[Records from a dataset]
^^^^^^^^^^^^^^^^
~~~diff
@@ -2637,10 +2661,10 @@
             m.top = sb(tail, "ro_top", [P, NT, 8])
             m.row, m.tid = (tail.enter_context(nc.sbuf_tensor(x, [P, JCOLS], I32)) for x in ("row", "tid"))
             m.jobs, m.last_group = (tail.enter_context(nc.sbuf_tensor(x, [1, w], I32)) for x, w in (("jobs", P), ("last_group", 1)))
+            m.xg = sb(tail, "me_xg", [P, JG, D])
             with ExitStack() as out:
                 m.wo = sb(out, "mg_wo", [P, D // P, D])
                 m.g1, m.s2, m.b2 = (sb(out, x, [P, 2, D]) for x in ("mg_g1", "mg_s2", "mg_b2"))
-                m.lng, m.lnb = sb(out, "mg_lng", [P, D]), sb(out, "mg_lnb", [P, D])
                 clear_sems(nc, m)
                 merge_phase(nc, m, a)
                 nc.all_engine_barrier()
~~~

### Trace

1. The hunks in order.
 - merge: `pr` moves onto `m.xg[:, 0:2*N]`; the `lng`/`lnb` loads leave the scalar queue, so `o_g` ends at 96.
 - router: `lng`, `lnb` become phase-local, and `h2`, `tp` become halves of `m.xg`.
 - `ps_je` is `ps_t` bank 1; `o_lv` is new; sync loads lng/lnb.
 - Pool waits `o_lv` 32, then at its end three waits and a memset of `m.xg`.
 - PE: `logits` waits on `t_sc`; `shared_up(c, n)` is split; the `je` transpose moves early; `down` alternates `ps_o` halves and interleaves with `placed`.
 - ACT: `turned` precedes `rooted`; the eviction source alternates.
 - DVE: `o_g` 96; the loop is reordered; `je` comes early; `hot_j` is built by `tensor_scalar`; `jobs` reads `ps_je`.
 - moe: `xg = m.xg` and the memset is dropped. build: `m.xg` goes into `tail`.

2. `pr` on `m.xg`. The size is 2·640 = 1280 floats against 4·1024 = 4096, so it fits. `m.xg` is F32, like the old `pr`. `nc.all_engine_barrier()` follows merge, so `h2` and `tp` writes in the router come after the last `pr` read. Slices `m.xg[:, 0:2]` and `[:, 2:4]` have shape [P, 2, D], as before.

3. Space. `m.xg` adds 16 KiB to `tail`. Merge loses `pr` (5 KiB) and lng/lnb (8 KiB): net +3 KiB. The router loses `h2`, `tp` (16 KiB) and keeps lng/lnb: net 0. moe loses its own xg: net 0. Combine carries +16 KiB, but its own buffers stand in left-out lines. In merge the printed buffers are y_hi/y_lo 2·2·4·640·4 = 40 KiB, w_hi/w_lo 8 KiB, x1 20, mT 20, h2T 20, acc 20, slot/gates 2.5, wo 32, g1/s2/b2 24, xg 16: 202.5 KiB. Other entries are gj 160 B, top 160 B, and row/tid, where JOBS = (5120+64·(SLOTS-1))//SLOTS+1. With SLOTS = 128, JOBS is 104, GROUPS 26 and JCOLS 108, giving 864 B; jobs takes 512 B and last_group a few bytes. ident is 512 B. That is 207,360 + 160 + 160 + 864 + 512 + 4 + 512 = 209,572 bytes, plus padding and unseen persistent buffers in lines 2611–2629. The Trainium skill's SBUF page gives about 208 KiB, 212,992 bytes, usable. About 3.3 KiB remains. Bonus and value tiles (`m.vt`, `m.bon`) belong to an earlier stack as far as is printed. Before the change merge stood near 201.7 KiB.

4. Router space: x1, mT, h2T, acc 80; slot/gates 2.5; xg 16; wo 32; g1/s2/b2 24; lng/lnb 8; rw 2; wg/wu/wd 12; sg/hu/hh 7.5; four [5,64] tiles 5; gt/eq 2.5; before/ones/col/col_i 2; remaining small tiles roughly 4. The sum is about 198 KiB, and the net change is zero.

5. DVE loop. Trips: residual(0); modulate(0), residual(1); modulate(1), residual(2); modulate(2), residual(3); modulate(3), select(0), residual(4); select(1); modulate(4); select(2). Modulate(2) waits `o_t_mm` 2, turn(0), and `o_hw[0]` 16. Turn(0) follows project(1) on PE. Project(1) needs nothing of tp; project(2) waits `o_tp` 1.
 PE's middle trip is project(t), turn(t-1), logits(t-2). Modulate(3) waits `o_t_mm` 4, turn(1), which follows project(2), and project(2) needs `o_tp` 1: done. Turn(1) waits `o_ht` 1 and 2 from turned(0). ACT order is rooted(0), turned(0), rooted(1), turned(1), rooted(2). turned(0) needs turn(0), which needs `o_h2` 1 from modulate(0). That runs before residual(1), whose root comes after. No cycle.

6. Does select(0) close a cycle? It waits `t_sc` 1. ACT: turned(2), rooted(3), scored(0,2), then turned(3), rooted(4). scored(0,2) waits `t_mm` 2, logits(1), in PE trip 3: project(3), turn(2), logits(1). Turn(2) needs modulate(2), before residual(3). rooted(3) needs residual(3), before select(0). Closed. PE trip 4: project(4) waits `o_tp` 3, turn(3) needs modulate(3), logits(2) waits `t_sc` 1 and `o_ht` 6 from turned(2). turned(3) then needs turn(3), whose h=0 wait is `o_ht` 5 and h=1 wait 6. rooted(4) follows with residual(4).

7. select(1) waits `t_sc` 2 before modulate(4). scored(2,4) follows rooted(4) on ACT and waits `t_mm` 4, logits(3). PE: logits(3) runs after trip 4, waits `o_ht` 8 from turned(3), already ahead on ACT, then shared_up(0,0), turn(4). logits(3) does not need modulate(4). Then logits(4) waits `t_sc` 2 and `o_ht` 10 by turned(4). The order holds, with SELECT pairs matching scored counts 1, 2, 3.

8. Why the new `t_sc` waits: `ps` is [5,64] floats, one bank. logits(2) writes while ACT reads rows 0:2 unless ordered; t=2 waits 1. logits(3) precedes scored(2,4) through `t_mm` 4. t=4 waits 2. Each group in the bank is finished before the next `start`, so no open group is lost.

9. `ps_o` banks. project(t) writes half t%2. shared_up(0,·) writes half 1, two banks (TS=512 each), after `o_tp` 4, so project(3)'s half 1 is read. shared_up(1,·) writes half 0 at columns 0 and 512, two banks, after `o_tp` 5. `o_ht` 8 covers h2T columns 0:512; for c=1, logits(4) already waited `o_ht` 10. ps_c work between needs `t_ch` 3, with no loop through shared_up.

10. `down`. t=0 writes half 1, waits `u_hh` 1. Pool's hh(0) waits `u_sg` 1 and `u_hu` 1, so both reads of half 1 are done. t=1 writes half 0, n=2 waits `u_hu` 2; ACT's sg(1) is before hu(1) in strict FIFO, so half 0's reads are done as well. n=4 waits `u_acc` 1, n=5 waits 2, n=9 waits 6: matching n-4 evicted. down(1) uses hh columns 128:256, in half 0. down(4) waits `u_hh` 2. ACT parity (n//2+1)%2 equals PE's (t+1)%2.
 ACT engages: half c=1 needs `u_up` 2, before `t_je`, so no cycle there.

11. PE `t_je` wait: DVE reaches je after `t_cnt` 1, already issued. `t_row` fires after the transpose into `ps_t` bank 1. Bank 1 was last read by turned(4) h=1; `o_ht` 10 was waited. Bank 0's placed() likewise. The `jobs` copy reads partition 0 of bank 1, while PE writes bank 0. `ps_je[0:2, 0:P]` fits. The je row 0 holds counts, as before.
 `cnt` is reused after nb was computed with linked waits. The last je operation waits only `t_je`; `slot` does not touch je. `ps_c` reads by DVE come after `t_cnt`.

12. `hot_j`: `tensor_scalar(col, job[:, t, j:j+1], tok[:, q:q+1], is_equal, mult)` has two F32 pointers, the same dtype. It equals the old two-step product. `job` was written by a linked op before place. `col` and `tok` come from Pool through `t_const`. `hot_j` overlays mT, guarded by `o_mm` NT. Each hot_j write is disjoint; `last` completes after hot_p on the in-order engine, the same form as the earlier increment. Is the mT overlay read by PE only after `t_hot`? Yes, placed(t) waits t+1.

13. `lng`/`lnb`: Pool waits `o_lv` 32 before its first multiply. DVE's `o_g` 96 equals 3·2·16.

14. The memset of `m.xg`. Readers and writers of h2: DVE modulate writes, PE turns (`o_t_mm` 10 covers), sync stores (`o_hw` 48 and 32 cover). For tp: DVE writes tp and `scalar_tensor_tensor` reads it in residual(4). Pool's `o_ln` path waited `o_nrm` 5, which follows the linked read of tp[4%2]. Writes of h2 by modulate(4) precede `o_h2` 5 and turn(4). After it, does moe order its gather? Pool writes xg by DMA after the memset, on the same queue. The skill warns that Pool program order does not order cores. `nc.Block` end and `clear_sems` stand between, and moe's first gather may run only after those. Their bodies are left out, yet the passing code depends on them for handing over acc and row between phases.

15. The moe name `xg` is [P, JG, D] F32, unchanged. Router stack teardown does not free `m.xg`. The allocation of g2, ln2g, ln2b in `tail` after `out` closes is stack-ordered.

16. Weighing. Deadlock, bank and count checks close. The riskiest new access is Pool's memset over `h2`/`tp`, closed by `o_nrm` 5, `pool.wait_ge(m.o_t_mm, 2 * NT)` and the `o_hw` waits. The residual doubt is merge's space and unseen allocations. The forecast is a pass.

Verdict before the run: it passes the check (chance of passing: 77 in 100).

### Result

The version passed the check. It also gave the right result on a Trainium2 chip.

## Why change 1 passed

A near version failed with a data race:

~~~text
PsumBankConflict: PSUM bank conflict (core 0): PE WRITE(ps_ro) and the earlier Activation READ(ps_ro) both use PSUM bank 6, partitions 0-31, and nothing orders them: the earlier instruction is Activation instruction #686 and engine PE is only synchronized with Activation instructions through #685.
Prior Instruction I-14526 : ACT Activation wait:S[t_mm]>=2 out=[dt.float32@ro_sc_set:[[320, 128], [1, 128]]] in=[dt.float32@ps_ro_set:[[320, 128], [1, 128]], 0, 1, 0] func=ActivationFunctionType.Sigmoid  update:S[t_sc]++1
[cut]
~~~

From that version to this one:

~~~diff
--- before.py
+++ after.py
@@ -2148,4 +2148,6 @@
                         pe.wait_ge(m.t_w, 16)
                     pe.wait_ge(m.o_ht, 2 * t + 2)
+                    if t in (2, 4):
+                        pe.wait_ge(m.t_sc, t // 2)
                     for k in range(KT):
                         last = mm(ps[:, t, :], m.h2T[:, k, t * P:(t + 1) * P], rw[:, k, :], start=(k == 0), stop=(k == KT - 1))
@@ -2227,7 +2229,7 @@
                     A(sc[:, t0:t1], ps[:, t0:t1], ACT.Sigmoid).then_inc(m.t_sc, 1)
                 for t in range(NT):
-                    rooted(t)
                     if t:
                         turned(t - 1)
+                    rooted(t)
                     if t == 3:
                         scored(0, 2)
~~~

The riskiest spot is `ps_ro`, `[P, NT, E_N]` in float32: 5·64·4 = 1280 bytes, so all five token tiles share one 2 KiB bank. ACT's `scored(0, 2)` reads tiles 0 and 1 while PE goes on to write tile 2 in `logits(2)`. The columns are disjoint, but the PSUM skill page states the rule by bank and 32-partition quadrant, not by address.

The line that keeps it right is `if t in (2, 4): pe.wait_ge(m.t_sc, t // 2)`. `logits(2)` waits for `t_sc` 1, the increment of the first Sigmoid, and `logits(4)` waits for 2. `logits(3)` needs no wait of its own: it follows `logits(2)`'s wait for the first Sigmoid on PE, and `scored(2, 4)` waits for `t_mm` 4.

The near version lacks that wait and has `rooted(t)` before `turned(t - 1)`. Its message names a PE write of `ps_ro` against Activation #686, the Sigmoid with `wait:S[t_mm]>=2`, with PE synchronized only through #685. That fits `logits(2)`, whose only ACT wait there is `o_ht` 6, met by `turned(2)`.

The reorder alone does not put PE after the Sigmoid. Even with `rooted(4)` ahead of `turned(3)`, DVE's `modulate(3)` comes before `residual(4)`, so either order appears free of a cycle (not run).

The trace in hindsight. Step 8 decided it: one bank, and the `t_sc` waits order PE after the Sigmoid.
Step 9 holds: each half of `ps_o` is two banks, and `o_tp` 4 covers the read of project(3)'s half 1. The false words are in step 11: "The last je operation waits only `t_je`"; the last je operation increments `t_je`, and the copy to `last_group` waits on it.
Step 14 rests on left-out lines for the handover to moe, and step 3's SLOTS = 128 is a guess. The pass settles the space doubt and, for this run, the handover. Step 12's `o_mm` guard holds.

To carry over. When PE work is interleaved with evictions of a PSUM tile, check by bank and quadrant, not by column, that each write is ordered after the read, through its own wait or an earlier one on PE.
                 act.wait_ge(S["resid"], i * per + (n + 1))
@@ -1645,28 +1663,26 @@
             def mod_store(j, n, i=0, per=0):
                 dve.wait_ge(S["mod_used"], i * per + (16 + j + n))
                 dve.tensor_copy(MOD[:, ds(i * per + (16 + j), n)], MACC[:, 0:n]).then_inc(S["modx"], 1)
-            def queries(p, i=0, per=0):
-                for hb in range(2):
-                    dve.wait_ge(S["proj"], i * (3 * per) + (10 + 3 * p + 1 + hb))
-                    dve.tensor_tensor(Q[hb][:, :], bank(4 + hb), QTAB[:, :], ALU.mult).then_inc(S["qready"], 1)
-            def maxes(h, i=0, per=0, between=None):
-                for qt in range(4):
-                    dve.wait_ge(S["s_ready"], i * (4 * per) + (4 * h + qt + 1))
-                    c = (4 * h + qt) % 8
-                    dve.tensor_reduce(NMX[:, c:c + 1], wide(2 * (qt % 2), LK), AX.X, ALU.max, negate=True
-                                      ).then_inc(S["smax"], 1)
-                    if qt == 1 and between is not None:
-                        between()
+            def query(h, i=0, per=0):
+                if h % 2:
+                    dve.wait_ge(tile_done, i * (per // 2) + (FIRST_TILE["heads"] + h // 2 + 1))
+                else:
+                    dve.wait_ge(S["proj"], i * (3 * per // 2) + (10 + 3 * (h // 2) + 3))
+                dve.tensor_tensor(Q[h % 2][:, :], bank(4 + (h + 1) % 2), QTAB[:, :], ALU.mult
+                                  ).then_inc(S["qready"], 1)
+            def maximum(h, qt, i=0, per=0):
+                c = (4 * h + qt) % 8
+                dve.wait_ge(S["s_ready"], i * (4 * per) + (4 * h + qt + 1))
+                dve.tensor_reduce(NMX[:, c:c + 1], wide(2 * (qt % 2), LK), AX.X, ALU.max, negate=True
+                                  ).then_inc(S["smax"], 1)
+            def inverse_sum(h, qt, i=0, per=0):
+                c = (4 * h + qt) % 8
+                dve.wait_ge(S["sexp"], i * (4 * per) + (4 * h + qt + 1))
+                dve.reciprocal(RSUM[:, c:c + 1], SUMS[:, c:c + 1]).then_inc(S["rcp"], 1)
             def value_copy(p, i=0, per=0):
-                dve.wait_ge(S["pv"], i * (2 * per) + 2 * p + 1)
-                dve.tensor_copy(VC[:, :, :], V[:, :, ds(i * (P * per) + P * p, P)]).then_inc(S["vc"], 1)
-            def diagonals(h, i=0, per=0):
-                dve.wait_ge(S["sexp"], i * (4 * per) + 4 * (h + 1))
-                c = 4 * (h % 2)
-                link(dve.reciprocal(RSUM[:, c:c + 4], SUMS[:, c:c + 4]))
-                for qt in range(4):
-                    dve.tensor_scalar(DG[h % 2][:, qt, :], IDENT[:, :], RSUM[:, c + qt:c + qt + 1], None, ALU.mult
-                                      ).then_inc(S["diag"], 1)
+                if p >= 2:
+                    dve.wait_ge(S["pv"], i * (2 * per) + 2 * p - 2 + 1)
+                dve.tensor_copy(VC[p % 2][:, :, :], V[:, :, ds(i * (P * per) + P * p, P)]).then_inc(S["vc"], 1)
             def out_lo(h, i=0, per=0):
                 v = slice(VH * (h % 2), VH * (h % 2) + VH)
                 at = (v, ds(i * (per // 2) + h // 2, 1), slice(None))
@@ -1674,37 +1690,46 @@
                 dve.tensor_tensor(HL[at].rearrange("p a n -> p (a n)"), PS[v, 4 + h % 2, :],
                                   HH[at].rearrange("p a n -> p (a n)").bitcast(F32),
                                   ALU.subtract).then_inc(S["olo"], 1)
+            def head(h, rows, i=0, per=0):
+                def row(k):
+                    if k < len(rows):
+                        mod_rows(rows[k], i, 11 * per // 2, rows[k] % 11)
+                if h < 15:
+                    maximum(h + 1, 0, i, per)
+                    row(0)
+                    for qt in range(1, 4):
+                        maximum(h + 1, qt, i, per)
^^^^^^^^^^^^^^^^
HOW TO COMPLETE THIS TASK:
Give the exact lines, and only those, from the line containing "ACT engages: half" through the line containing "is reused after" in the entries above.

REPLY TO THE TASK:
 ACT engages: half c=1 needs `u_up` 2, before `t_je`, so no cycle there.

11. PE `t_je` wait: DVE reaches je after `t_cnt` 1, already issued. `t_row` fires after the transpose into `ps_t` bank 1. Bank 1 was last read by turned(4) h=1; `o_ht` 10 was waited. Bank 0's placed() likewise. The `jobs` copy reads partition 0 of bank 1, while PE writes bank 0. `ps_je[0:2, 0:P]` fits. The je row 0 holds counts, as before.
 `cnt` is reused after nb was computed with linked waits. The last je operation waits only `t_je`; `slot` does not touch je. `ps_c` reads by DVE come after `t_cnt`.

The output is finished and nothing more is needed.